Material for this task section start
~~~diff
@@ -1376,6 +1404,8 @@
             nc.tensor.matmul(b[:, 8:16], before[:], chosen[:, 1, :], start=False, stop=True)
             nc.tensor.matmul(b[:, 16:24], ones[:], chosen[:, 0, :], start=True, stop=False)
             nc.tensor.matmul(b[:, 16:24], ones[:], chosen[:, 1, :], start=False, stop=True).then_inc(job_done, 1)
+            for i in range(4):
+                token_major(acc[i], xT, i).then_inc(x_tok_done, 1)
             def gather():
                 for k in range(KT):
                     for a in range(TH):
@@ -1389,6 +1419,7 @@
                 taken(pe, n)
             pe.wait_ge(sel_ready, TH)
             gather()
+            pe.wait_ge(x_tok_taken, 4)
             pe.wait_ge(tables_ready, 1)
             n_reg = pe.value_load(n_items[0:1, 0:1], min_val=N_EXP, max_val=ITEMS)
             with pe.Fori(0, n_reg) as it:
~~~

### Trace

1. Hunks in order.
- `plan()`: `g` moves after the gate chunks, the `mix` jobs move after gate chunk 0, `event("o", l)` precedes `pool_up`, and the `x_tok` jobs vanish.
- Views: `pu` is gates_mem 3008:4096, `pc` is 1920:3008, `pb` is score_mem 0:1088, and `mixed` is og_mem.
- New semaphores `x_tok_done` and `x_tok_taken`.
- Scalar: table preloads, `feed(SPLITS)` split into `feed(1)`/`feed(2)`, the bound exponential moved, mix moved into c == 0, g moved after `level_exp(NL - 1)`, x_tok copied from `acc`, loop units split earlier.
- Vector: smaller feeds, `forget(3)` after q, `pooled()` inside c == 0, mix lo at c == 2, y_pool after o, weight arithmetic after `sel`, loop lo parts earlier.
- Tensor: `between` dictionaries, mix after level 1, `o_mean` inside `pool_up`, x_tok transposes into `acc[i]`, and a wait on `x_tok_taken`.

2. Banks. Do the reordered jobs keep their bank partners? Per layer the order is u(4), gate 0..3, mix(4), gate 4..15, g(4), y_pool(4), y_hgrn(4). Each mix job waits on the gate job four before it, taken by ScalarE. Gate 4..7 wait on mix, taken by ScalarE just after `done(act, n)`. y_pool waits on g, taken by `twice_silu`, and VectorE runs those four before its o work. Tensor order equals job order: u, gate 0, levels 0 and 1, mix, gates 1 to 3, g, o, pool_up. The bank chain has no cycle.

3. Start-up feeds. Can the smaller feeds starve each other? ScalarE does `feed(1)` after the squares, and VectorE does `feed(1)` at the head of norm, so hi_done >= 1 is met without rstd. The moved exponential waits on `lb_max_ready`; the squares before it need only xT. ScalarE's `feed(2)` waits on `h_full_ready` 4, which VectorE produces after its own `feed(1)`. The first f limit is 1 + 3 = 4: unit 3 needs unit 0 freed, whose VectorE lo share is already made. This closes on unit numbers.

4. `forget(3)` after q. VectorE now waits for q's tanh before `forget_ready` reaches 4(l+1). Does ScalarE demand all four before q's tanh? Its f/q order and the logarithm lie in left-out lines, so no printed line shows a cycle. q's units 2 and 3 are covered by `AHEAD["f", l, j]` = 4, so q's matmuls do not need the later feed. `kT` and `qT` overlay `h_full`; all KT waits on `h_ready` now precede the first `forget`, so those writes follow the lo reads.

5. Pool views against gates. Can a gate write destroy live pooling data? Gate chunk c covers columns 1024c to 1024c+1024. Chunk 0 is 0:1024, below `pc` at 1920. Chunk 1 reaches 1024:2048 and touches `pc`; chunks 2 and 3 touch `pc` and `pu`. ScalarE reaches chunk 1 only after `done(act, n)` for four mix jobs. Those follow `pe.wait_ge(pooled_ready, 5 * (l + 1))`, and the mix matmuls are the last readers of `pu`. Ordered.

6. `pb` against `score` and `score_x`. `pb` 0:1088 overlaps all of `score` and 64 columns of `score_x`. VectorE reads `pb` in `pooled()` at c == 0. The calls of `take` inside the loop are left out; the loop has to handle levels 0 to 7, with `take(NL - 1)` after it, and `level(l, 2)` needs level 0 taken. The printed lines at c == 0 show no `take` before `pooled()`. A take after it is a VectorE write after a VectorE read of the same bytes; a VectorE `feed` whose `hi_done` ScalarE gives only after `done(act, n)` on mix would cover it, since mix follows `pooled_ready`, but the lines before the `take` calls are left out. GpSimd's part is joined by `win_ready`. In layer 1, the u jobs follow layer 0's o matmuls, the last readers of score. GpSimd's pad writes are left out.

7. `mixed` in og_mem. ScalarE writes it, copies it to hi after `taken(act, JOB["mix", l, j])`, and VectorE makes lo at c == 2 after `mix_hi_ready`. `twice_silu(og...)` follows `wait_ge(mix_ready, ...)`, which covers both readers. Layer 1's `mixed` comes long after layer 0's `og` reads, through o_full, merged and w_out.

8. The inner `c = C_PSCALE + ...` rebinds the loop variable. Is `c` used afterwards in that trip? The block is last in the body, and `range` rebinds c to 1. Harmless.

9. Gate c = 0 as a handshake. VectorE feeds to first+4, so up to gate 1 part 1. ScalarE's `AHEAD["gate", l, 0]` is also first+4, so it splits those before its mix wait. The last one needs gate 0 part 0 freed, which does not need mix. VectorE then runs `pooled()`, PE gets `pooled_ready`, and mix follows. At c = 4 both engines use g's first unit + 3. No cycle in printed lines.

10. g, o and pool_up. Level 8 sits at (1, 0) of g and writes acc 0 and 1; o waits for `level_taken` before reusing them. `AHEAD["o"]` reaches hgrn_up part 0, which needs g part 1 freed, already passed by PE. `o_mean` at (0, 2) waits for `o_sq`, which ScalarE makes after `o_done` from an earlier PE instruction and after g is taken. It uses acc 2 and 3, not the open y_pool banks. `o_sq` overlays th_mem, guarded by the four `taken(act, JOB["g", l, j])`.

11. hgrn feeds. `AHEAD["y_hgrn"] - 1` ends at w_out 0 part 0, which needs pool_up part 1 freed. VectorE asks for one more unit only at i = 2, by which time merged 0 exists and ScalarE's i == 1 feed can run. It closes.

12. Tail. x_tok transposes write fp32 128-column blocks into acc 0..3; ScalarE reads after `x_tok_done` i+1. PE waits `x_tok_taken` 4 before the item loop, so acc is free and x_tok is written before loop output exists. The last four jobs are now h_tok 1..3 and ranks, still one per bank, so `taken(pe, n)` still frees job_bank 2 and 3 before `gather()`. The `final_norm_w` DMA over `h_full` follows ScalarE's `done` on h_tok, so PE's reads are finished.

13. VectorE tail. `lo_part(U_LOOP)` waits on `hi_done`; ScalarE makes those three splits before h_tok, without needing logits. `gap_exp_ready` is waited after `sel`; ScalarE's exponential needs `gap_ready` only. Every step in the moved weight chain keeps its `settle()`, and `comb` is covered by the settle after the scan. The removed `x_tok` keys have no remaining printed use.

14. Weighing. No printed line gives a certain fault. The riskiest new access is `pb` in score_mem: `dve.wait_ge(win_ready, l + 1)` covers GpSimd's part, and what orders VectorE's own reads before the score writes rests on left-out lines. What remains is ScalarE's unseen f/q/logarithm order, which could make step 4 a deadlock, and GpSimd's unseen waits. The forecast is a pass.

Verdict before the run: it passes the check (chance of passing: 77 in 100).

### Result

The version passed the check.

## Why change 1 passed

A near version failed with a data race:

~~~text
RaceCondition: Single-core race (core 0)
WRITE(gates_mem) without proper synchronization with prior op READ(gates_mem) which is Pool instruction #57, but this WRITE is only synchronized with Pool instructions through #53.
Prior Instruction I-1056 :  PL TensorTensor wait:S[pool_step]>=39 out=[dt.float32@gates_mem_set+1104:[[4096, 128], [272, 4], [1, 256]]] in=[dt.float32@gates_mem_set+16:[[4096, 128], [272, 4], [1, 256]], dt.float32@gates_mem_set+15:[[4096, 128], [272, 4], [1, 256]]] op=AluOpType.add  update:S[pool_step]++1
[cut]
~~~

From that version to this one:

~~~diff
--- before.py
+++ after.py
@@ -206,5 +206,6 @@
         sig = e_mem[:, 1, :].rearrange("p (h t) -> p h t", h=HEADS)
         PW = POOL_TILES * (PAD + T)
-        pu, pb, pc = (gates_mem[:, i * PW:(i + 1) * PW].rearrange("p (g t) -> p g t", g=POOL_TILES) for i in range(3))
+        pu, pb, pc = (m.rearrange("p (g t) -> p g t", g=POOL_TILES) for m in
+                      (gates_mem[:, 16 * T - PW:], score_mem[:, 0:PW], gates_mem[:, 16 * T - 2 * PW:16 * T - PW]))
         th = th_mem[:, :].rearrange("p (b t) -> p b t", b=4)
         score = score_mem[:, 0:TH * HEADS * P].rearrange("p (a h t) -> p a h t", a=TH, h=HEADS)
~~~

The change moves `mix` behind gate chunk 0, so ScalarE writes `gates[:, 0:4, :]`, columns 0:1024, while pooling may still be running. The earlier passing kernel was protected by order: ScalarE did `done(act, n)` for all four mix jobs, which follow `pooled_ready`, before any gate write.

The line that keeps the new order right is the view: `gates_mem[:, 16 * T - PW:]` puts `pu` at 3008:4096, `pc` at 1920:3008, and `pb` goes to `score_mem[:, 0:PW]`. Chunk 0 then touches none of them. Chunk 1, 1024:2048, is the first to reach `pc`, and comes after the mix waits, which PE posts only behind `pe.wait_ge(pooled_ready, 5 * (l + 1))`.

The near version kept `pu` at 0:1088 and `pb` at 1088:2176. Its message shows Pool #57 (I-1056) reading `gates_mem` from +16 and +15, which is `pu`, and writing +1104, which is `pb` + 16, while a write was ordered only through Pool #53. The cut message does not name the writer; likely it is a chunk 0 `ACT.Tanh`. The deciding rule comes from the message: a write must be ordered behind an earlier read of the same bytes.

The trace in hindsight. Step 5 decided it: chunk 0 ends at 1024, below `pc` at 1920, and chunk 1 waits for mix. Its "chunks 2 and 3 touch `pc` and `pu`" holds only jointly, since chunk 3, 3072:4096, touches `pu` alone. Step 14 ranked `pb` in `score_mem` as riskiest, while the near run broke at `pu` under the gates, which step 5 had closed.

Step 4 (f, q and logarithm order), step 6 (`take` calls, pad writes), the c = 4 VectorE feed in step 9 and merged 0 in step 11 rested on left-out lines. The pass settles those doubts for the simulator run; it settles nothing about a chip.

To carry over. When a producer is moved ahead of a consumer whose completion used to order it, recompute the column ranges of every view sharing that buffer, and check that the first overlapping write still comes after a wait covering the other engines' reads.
Material for this task section end
> **What to produce**:
Copy the records above exactly, beginning at the line that contains "11. hgrn feeds." and stopping after the line that contains "12. Tail. x_tok".

> **Result below**:
11. hgrn feeds. `AHEAD["y_hgrn"] - 1` ends at w_out 0 part 0, which needs pool_up part 1 freed. VectorE asks for one more unit only at i = 2, by which time merged 0 exists and ScalarE's i == 1 feed can run. It closes.

12. Tail. x_tok transposes write fp32 128-column blocks into acc 0..3; ScalarE reads after `x_tok_done` i+1. PE waits `x_tok_taken` 4 before the item loop, so acc is free and x_tok is written before loop output exists. The last four jobs are now h_tok 1..3 and ranks, still one per bank, so `taken(pe, n)` still frees job_bank 2 and 3 before `gather()`. The `final_norm_w` DMA over `h_full` follows ScalarE's `done` on h_tok, so PE's reads are finished.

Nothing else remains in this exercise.